TASK DESCRIPTION: Within the records below, reproduce without change the lines from the line that has "16:r + 32], 1.0)" through the line that has "-87,8 +84,9 @@", and only those.

***** GIVEN ENTRIES

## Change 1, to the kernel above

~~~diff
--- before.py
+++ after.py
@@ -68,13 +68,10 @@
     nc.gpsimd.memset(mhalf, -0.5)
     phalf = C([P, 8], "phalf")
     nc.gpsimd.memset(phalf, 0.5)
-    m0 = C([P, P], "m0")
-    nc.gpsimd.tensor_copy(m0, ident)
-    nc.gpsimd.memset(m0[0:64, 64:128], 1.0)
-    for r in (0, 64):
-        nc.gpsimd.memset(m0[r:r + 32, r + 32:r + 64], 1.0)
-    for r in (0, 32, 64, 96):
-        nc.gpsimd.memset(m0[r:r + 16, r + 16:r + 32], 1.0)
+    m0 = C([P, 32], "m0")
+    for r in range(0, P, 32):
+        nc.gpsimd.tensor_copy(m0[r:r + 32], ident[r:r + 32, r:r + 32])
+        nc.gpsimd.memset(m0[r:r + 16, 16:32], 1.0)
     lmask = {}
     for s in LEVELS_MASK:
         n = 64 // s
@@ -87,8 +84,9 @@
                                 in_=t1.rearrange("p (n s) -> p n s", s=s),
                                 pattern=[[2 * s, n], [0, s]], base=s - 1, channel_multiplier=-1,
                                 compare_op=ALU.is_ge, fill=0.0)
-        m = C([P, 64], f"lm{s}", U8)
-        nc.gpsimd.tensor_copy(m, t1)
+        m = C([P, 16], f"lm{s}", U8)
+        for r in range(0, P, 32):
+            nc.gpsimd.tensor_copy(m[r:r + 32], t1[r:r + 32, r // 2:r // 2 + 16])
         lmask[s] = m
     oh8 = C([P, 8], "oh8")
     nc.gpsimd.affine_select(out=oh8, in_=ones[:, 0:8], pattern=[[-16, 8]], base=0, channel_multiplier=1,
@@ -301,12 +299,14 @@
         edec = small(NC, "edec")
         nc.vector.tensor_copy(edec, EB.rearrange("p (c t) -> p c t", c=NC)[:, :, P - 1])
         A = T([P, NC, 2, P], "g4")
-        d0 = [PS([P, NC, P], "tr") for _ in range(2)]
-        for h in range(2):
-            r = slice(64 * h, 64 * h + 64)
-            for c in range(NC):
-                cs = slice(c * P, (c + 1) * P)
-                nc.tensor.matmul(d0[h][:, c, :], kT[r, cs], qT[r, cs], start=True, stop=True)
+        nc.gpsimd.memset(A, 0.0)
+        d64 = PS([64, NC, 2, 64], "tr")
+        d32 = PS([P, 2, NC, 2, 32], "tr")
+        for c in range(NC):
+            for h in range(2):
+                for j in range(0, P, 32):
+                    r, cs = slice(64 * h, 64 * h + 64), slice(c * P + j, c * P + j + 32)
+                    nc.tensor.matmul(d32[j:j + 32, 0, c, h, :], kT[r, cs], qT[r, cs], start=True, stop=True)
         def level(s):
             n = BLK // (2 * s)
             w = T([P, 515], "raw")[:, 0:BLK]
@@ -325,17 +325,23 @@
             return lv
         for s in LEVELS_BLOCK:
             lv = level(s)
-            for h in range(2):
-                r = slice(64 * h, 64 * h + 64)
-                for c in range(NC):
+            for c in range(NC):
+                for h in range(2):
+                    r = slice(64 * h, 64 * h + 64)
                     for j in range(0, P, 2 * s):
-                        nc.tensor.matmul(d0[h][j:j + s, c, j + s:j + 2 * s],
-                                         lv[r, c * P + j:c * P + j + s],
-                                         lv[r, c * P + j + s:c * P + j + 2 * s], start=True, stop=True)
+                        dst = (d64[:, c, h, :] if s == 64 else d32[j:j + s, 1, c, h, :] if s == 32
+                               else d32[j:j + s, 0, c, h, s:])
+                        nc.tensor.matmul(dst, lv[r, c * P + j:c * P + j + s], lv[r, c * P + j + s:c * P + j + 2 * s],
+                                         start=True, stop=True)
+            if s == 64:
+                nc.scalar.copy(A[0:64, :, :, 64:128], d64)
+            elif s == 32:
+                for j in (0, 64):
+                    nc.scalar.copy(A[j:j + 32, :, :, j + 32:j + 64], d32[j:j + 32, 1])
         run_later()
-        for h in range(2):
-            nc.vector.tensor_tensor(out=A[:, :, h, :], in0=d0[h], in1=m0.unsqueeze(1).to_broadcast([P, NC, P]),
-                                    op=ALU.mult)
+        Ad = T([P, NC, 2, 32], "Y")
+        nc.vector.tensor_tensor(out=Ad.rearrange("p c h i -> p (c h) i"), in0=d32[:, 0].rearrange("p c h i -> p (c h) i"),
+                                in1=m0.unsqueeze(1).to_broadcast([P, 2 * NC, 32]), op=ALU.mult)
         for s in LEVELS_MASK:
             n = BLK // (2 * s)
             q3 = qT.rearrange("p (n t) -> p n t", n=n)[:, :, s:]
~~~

**********

TASK ANSWER:
-        nc.gpsimd.memset(m0[r:r + 16, r + 16:r + 32], 1.0)
+    m0 = C([P, 32], "m0")
+    for r in range(0, P, 32):
+        nc.gpsimd.tensor_copy(m0[r:r + 32], ident[r:r + 32, r:r + 32])
+        nc.gpsimd.memset(m0[r:r + 16, 16:32], 1.0)
     lmask = {}
     for s in LEVELS_MASK:
         n = 64 // s
@@ -87,8 +84,9 @@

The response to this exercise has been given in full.